From the line containing "ab_w_out: float32 [1, 1024, 1024]" down to the last line of the material, return those lines verbatim and only those.

**Source material**
========================================================================

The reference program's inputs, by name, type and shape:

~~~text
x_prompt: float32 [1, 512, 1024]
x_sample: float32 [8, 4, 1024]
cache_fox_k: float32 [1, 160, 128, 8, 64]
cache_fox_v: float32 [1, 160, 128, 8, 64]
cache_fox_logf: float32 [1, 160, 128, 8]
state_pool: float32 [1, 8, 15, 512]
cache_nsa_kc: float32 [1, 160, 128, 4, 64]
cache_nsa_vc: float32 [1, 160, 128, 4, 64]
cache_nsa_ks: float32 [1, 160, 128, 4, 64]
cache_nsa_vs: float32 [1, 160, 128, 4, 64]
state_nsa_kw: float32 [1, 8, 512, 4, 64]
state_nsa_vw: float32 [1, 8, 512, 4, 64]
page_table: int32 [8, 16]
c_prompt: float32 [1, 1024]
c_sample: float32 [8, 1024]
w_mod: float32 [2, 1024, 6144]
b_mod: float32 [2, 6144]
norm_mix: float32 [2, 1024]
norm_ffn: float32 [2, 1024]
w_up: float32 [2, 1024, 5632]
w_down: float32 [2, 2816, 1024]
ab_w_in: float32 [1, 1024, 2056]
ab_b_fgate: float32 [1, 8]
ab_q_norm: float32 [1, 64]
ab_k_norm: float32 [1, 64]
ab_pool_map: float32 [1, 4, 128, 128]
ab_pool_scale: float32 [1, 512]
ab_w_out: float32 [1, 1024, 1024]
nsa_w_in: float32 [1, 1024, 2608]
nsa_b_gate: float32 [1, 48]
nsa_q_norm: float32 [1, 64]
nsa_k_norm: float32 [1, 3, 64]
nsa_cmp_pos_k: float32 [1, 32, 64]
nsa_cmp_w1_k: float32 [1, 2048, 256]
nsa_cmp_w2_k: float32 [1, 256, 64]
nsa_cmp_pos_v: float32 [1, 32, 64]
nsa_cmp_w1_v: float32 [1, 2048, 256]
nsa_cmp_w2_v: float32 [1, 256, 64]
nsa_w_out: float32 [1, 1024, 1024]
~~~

========================================================================

**Reply**
ab_w_out: float32 [1, 1024, 1024]
nsa_w_in: float32 [1, 1024, 2608]
nsa_b_gate: float32 [1, 48]
nsa_q_norm: float32 [1, 64]
nsa_k_norm: float32 [1, 3, 64]
nsa_cmp_pos_k: float32 [1, 32, 64]
nsa_cmp_w1_k: float32 [1, 2048, 256]
nsa_cmp_w2_k: float32 [1, 256, 64]
nsa_cmp_pos_v: float32 [1, 32, 64]
nsa_cmp_w1_v: float32 [1, 2048, 256]
nsa_cmp_w2_v: float32 [1, 256, 64]
nsa_w_out: float32 [1, 1024, 1024]
~~~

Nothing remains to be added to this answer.